■ **Study material**
_ _ _ _

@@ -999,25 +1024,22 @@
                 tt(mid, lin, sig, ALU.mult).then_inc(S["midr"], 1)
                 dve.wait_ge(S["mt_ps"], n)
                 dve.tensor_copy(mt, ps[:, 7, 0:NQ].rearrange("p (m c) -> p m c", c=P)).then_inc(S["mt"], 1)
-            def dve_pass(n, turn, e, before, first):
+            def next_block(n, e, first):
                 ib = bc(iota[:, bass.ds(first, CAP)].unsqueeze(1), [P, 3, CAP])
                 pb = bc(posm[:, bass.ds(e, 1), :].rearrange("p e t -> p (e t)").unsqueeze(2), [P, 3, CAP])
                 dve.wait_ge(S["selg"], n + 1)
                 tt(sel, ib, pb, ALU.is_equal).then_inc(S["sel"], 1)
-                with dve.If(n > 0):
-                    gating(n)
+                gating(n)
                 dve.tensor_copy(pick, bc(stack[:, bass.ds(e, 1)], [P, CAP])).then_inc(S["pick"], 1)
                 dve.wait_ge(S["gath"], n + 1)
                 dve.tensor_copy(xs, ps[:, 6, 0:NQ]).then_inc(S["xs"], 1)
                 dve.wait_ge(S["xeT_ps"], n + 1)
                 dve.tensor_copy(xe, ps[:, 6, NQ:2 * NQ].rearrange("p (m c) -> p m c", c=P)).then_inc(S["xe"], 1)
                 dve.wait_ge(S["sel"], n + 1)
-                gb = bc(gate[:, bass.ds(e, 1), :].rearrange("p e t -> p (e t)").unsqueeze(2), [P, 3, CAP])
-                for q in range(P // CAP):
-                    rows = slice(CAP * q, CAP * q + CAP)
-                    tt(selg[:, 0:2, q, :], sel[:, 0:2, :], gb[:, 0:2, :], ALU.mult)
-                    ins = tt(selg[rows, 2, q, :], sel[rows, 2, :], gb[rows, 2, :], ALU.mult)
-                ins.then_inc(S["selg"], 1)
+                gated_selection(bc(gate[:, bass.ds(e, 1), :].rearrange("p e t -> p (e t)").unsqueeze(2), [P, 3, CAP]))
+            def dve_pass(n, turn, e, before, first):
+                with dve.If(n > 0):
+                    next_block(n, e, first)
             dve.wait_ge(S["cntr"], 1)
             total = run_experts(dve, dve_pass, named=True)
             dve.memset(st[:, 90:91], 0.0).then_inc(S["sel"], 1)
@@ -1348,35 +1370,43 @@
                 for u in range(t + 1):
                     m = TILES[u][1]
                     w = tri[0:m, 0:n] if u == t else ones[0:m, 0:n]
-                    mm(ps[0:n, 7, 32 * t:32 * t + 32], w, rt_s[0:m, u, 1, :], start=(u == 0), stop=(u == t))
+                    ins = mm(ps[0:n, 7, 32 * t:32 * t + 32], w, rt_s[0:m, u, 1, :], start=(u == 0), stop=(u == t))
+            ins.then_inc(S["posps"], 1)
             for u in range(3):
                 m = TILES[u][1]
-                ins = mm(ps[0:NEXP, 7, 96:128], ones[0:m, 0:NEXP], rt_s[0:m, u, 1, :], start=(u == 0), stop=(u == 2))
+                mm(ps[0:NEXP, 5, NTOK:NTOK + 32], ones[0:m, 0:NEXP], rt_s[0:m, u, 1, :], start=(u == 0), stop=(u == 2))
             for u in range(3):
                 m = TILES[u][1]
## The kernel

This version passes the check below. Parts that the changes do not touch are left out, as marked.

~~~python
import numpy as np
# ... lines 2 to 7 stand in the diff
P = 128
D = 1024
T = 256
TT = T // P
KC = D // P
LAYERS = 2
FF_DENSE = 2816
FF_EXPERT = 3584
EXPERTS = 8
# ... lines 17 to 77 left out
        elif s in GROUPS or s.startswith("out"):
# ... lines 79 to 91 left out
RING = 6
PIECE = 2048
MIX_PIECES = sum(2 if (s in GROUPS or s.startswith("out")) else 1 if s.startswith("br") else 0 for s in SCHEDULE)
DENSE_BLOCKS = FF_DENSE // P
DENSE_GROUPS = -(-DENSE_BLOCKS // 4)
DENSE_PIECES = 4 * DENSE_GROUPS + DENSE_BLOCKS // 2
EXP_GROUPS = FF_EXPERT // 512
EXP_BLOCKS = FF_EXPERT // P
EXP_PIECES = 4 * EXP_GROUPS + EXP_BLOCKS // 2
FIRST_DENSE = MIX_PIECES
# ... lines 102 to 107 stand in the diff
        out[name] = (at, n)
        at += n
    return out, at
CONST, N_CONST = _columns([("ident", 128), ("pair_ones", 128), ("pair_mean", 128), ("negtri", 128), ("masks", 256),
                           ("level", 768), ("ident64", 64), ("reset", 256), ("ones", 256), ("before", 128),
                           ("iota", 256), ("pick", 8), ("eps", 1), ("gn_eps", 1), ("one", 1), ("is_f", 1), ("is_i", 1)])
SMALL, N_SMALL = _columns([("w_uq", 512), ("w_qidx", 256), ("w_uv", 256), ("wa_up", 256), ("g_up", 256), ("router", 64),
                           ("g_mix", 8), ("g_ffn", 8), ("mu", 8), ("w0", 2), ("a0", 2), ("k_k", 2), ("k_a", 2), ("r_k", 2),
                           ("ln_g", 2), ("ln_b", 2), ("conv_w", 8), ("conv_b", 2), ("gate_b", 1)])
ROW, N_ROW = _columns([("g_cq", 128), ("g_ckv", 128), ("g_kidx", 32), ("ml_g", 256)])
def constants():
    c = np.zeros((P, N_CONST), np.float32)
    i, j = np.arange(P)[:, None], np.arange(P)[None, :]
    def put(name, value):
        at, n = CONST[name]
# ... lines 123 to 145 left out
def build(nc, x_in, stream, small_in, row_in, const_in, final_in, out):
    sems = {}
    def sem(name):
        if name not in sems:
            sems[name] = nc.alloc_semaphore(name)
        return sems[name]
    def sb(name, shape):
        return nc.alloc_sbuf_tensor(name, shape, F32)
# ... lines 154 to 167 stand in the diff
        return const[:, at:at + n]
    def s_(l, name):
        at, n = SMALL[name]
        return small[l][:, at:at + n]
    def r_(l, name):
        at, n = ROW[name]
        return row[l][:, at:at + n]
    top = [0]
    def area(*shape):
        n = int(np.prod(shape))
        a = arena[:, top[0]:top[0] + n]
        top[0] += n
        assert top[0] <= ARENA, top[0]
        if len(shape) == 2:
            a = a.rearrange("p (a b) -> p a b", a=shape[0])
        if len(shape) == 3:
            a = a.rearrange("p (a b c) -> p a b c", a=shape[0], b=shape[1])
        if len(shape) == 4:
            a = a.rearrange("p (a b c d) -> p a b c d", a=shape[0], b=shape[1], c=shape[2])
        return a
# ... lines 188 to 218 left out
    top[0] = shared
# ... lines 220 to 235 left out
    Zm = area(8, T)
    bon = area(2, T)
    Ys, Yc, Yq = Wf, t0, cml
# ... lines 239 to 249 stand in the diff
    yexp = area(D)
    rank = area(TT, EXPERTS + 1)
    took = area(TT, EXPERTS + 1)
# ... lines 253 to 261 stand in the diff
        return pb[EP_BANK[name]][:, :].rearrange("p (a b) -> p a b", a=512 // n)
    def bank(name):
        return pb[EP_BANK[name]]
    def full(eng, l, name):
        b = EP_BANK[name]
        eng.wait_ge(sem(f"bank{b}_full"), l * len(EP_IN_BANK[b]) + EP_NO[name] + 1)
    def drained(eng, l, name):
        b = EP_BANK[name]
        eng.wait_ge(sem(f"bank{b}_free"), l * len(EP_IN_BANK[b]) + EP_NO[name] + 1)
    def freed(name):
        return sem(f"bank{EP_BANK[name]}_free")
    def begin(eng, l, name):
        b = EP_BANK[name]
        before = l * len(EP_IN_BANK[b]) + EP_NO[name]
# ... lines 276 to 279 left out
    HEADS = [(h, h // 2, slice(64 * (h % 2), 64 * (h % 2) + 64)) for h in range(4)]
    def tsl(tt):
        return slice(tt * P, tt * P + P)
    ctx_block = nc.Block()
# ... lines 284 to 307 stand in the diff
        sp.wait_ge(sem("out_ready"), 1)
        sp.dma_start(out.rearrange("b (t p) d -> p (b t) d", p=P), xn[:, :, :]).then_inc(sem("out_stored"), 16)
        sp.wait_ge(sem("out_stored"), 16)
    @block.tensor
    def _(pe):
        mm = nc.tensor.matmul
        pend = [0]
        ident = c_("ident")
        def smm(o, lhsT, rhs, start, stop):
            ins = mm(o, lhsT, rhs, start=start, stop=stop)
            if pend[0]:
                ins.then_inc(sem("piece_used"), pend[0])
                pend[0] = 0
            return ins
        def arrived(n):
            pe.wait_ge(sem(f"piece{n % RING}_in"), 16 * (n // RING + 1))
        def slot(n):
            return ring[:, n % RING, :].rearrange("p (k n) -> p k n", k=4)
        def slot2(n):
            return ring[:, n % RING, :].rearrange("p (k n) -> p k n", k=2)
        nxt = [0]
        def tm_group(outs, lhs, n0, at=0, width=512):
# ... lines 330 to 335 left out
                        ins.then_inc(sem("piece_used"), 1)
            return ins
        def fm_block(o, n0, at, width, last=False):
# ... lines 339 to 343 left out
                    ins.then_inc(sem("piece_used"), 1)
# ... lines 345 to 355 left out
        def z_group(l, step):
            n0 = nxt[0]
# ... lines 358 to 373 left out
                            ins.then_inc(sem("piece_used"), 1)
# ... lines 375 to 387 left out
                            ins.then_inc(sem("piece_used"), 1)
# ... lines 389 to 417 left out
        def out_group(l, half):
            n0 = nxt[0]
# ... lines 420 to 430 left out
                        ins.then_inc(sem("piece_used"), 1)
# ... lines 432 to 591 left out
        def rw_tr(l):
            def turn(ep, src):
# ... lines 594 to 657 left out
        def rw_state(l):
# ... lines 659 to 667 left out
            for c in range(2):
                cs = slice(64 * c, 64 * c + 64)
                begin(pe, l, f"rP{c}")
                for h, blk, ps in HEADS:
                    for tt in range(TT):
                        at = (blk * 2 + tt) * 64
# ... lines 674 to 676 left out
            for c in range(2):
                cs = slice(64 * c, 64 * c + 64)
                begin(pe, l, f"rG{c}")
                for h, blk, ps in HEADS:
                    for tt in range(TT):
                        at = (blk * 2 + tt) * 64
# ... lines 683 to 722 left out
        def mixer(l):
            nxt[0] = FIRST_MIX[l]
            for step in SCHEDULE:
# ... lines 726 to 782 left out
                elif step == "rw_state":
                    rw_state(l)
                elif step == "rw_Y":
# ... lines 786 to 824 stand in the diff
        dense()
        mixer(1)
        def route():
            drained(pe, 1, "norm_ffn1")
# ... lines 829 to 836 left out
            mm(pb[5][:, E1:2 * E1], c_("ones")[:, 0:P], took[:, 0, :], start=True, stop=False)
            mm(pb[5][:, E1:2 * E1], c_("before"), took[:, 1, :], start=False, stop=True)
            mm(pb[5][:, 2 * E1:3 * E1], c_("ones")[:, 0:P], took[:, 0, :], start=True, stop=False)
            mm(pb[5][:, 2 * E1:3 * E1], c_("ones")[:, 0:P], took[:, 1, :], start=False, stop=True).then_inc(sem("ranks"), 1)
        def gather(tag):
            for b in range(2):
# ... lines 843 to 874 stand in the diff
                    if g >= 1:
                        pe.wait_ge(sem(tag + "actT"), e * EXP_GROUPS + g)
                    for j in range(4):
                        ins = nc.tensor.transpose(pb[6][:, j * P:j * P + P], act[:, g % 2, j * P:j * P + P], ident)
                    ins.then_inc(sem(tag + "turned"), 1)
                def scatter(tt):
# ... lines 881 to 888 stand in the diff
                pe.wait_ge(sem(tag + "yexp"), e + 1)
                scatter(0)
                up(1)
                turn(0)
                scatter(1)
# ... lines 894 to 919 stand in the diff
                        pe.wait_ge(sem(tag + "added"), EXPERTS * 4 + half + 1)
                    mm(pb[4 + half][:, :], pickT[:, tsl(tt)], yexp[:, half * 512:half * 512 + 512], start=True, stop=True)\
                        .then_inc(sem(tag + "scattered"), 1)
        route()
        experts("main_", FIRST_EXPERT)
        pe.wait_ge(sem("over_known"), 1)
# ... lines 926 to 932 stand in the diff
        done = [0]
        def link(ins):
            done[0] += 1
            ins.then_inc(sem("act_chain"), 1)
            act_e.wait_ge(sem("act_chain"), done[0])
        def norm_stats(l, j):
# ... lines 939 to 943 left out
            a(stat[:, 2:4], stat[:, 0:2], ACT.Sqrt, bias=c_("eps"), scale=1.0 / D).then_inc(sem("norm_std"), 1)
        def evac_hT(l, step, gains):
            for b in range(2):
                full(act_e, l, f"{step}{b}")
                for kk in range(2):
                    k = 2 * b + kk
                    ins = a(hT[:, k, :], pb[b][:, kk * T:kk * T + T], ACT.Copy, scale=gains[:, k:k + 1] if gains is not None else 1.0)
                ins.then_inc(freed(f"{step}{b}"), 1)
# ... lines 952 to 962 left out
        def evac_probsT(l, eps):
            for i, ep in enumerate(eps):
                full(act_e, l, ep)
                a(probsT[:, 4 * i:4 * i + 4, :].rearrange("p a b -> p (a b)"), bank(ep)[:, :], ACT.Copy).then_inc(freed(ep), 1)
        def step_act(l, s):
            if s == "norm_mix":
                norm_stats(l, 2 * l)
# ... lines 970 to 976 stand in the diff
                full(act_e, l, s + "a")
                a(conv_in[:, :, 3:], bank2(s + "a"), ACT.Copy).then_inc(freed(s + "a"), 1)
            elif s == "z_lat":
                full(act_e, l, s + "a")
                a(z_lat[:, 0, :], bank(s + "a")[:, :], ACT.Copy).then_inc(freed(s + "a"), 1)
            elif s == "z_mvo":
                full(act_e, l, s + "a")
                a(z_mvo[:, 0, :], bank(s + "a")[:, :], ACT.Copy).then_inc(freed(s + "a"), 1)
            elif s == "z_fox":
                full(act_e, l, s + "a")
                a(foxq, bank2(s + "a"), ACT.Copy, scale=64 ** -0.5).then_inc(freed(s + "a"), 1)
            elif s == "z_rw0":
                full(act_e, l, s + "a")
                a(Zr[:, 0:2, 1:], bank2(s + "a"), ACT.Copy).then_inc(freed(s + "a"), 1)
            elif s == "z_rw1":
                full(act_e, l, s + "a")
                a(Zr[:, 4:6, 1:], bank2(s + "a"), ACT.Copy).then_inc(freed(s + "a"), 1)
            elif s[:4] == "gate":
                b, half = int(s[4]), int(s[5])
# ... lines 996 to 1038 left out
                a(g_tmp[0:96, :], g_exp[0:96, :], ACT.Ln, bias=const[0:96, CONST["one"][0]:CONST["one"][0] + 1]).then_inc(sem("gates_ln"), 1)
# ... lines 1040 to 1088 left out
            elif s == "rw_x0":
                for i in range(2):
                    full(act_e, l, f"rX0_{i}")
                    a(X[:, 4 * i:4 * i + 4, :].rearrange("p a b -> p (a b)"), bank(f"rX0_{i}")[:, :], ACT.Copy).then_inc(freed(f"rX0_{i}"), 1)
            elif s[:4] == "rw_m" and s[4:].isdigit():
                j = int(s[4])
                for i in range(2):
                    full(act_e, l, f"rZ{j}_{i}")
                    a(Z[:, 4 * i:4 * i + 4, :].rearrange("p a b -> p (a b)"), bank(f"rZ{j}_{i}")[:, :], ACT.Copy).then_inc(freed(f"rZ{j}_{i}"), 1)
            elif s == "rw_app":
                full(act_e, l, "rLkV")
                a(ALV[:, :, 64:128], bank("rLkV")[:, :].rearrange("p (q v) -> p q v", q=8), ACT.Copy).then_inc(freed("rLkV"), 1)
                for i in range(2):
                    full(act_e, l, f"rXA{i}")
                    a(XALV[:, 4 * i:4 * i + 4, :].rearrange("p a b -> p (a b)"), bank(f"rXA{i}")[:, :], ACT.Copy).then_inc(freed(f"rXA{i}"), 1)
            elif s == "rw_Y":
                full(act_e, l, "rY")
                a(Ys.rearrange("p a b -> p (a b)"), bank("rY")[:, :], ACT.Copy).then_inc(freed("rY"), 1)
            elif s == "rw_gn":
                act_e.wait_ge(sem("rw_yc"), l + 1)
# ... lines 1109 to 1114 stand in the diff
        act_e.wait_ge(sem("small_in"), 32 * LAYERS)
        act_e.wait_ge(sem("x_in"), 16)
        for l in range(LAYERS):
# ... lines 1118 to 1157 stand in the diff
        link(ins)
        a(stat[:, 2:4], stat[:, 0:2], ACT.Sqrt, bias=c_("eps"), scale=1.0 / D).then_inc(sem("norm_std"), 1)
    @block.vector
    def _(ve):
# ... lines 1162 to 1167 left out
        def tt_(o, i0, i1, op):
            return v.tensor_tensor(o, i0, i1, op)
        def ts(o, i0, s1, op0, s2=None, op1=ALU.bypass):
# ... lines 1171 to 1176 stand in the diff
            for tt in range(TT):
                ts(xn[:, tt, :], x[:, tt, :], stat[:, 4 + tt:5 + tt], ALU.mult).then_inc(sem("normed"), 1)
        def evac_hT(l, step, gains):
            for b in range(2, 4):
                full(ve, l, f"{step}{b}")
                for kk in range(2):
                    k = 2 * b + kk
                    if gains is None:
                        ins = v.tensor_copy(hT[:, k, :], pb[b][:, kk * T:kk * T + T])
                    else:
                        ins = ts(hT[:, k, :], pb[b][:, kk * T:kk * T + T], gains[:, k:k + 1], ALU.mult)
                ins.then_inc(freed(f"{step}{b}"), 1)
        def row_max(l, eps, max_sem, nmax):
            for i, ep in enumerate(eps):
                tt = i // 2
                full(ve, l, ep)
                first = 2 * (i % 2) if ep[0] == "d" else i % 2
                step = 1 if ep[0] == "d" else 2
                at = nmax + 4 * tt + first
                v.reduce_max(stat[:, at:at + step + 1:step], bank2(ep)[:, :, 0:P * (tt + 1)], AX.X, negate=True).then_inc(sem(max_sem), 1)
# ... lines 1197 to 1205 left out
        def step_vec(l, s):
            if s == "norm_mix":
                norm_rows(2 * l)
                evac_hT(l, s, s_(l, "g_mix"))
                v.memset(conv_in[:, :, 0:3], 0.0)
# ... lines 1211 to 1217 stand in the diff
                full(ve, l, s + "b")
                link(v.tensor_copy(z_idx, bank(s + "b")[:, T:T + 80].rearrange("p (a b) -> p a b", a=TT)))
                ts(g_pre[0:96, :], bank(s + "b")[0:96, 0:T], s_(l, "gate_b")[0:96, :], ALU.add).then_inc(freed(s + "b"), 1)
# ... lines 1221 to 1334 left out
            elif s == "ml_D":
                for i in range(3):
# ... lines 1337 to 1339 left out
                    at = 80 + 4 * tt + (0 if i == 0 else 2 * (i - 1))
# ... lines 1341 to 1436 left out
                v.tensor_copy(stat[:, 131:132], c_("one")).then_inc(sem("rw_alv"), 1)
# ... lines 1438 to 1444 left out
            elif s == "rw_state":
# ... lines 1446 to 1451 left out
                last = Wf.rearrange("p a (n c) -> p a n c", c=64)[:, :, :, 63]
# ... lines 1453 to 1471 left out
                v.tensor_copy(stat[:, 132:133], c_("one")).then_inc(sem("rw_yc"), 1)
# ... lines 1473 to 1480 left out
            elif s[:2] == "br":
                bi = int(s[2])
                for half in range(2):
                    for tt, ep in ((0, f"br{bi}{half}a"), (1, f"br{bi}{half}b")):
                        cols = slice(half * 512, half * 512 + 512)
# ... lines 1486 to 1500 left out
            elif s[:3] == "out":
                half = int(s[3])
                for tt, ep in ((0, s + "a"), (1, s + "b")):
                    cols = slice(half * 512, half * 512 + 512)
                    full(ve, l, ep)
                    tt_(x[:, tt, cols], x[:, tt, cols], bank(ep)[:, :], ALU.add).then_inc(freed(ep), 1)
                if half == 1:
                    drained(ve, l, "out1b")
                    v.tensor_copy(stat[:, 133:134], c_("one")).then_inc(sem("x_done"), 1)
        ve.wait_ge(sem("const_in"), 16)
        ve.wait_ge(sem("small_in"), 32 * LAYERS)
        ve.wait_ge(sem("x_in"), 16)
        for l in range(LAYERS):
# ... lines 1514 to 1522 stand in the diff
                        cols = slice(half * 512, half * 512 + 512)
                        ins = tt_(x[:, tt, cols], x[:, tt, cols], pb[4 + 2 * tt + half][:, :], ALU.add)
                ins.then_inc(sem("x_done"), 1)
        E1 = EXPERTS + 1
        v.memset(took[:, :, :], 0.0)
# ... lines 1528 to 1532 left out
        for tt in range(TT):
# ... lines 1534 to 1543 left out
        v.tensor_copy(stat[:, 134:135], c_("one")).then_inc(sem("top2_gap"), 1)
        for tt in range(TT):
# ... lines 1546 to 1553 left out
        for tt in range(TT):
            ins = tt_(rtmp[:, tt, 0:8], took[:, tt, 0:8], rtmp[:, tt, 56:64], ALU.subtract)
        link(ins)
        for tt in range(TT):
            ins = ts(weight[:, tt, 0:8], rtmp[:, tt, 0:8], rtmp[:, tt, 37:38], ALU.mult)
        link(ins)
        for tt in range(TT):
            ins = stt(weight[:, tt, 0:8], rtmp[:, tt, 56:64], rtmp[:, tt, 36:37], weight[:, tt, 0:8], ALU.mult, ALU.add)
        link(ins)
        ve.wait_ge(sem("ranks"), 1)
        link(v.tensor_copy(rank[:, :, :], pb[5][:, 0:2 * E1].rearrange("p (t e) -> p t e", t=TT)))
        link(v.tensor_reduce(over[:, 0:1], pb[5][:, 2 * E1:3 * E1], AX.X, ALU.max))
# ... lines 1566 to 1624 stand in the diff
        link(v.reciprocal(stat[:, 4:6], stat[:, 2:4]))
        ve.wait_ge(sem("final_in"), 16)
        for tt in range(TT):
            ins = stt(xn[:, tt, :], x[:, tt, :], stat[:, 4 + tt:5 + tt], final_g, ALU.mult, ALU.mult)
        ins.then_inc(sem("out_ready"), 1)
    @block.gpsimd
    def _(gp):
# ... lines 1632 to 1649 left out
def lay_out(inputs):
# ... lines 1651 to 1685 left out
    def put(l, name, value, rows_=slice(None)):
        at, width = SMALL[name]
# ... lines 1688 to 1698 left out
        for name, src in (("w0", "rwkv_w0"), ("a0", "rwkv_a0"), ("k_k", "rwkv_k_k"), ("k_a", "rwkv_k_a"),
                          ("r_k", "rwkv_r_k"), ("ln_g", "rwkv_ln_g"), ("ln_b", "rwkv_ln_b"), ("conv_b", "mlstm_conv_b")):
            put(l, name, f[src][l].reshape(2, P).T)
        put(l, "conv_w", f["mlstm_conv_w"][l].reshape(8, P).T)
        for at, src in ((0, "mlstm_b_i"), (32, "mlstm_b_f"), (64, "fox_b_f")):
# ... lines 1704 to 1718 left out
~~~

_ _ _ _

■ **Exercise details**
Please restate, word for word, the lines of the entries that run from the first line through the one holding "CAP * q + CAP)", and add nothing.

■ **Answer for this exercise**
@@ -999,25 +1024,22 @@
                 tt(mid, lin, sig, ALU.mult).then_inc(S["midr"], 1)
                 dve.wait_ge(S["mt_ps"], n)
                 dve.tensor_copy(mt, ps[:, 7, 0:NQ].rearrange("p (m c) -> p m c", c=P)).then_inc(S["mt"], 1)
-            def dve_pass(n, turn, e, before, first):
+            def next_block(n, e, first):
                 ib = bc(iota[:, bass.ds(first, CAP)].unsqueeze(1), [P, 3, CAP])
                 pb = bc(posm[:, bass.ds(e, 1), :].rearrange("p e t -> p (e t)").unsqueeze(2), [P, 3, CAP])
                 dve.wait_ge(S["selg"], n + 1)
                 tt(sel, ib, pb, ALU.is_equal).then_inc(S["sel"], 1)
-                with dve.If(n > 0):
-                    gating(n)
+                gating(n)
                 dve.tensor_copy(pick, bc(stack[:, bass.ds(e, 1)], [P, CAP])).then_inc(S["pick"], 1)
                 dve.wait_ge(S["gath"], n + 1)
                 dve.tensor_copy(xs, ps[:, 6, 0:NQ]).then_inc(S["xs"], 1)
                 dve.wait_ge(S["xeT_ps"], n + 1)
                 dve.tensor_copy(xe, ps[:, 6, NQ:2 * NQ].rearrange("p (m c) -> p m c", c=P)).then_inc(S["xe"], 1)
                 dve.wait_ge(S["sel"], n + 1)
-                gb = bc(gate[:, bass.ds(e, 1), :].rearrange("p e t -> p (e t)").unsqueeze(2), [P, 3, CAP])
-                for q in range(P // CAP):
-                    rows = slice(CAP * q, CAP * q + CAP)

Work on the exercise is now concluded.